- Your instructions
Reproduce, from the lines below, exactly the stretch that begins at the line containing "call the closure." and ends at the line containing "step per tick.", both included.

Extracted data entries
BEGIN
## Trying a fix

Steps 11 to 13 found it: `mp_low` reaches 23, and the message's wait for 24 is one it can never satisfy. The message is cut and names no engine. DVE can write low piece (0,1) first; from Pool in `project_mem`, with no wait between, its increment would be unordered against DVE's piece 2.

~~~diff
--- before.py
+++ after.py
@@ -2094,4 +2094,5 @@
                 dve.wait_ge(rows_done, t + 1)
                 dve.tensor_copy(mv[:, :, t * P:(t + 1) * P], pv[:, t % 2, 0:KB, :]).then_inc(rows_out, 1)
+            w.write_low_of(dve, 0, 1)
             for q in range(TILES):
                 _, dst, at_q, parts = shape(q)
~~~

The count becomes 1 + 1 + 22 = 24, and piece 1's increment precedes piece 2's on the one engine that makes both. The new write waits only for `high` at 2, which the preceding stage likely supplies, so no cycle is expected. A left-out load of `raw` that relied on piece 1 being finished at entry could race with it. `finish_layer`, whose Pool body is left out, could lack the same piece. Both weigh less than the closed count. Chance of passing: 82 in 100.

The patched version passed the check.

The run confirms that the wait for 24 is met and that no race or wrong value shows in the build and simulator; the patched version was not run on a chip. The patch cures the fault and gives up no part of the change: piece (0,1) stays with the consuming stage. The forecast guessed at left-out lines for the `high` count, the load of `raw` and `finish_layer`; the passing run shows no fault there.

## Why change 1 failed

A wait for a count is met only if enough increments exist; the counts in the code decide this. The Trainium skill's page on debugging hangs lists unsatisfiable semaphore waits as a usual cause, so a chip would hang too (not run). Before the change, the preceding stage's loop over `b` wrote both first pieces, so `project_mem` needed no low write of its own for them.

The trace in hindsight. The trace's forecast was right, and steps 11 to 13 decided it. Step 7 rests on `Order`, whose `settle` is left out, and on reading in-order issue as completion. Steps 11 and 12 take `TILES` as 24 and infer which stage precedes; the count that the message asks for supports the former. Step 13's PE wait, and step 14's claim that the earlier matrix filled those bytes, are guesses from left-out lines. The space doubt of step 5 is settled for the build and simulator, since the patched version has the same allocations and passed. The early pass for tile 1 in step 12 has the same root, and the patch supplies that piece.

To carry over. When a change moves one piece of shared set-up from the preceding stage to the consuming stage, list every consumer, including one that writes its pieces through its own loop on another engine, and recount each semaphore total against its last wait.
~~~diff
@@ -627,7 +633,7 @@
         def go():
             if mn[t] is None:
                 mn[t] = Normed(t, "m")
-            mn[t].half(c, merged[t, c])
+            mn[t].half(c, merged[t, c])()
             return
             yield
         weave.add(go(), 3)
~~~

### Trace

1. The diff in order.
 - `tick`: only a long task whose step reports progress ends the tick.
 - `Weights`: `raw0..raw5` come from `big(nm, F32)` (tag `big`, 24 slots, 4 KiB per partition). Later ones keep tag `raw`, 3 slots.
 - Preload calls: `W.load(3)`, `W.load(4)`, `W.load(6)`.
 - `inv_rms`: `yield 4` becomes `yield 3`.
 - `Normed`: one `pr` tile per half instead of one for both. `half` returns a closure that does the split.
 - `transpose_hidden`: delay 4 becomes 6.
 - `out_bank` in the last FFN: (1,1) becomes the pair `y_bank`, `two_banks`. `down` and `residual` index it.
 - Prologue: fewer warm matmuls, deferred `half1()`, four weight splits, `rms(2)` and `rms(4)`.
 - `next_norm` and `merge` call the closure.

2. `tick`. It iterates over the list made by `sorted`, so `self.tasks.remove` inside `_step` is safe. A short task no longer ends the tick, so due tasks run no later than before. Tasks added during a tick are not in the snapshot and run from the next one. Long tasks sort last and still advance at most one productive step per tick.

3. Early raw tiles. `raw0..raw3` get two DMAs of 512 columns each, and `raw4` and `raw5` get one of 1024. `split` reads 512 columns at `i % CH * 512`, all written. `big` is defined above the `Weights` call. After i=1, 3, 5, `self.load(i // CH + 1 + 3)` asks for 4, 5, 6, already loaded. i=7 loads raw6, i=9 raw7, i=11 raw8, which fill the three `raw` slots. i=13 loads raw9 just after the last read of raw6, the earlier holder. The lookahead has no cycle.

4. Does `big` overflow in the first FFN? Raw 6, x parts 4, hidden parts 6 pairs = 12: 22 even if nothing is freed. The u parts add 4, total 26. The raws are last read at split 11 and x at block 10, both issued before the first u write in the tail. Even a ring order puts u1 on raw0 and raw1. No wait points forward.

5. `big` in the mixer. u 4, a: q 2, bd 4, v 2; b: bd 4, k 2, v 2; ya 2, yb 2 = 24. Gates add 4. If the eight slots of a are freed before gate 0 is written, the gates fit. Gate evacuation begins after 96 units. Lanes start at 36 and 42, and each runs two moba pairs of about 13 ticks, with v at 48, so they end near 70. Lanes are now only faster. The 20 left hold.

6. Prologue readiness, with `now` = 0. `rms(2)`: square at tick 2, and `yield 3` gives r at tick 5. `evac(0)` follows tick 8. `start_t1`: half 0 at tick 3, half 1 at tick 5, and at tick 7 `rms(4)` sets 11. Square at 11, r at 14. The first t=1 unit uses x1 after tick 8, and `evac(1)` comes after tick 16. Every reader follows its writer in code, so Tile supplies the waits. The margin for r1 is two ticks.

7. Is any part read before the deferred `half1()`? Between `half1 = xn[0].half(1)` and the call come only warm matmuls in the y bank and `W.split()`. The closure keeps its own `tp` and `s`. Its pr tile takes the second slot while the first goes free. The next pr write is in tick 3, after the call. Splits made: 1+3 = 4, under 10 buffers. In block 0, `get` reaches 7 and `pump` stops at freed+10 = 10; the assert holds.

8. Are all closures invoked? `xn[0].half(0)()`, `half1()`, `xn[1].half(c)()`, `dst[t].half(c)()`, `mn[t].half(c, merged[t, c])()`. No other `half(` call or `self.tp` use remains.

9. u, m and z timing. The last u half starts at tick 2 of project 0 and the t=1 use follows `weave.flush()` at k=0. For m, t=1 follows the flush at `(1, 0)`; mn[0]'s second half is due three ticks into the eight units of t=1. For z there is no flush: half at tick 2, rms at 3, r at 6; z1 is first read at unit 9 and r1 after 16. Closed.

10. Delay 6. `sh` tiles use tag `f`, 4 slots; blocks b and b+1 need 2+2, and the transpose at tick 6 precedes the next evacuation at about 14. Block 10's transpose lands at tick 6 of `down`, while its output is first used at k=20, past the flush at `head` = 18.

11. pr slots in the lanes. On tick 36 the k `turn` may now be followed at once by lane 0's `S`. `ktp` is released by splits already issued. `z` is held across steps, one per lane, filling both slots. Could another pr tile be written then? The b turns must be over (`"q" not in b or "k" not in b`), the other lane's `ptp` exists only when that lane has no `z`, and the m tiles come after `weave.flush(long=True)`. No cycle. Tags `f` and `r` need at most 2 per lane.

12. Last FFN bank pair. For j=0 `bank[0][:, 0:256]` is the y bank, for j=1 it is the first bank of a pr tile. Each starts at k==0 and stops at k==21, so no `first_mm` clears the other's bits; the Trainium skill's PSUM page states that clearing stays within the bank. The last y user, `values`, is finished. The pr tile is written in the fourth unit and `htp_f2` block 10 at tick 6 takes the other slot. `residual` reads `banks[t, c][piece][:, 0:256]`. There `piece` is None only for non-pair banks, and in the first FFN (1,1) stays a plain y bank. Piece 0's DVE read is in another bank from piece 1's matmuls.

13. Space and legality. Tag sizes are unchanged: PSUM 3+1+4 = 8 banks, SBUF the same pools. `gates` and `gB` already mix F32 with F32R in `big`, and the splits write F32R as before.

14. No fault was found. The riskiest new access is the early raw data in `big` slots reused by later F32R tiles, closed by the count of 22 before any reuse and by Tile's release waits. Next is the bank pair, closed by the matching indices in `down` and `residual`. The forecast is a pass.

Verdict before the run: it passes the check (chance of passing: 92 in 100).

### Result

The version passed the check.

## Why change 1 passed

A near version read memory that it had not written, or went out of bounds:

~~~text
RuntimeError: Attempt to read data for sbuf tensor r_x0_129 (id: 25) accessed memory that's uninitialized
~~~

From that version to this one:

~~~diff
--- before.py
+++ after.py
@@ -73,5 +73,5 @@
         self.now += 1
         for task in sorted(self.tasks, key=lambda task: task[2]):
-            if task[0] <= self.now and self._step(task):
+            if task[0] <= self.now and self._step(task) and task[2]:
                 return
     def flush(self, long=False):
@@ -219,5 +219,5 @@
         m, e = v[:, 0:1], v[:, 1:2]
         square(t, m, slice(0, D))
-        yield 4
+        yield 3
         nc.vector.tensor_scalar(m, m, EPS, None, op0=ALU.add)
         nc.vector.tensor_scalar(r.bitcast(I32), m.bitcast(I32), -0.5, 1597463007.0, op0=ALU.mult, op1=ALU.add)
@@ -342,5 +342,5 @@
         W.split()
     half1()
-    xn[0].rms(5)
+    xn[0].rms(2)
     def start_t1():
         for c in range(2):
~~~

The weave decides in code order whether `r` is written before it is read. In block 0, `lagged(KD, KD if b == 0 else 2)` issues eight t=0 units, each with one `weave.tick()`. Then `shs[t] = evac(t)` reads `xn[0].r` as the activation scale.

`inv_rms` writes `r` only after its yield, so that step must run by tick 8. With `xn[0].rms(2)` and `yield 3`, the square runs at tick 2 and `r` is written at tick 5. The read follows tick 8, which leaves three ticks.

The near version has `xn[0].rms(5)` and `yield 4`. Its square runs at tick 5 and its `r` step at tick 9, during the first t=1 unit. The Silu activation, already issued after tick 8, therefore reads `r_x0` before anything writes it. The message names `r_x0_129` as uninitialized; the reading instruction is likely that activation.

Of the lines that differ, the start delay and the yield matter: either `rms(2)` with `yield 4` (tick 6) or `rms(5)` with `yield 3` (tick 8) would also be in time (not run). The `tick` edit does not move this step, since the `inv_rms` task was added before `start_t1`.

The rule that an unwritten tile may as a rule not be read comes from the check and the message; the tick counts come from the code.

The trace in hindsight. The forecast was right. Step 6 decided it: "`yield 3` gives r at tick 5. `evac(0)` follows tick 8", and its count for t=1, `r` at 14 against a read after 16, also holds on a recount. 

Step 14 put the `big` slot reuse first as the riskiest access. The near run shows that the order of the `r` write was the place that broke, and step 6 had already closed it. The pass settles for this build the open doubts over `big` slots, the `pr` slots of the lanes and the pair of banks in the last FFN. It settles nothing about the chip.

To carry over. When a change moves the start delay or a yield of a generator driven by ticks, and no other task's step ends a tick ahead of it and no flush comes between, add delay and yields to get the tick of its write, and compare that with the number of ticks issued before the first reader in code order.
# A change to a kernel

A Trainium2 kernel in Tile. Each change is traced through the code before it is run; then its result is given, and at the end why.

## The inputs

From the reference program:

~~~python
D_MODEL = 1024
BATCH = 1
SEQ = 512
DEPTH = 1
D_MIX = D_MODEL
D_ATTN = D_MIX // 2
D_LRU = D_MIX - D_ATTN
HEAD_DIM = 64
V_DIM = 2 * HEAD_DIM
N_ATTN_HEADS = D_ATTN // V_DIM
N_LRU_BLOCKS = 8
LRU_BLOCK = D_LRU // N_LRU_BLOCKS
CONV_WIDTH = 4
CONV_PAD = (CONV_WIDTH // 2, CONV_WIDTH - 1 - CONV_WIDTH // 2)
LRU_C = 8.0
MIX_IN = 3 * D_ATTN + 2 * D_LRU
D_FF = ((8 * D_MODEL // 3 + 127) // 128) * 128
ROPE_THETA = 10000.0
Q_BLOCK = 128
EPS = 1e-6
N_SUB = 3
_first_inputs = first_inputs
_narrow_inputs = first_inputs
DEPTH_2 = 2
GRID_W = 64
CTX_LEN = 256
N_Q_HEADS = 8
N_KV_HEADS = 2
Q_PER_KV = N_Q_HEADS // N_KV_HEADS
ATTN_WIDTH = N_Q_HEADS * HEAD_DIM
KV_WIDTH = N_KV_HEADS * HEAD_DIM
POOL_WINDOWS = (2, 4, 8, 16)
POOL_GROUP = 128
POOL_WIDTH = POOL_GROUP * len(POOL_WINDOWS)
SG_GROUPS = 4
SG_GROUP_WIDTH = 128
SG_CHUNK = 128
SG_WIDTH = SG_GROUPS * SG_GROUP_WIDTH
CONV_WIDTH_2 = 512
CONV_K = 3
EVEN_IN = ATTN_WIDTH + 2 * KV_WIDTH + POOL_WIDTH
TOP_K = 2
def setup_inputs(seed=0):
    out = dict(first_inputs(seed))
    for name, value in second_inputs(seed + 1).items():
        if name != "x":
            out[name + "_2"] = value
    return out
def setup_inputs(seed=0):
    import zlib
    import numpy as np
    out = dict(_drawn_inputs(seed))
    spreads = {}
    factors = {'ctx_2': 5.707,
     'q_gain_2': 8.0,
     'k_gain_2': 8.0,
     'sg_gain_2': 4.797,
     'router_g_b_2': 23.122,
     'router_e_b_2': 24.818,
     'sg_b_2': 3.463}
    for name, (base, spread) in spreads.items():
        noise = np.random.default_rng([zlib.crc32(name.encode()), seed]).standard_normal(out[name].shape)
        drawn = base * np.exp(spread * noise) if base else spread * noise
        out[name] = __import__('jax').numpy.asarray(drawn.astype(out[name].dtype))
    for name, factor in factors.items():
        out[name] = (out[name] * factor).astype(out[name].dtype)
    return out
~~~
END
- Answer box
 - `next_norm` and `merge` call the closure.

2. `tick`. It iterates over the list made by `sorted`, so `self.tasks.remove` inside `_step` is safe. A short task no longer ends the tick, so due tasks run no later than before. Tasks added during a tick are not in the snapshot and run from the next one. Long tasks sort last and still advance at most one productive step per tick.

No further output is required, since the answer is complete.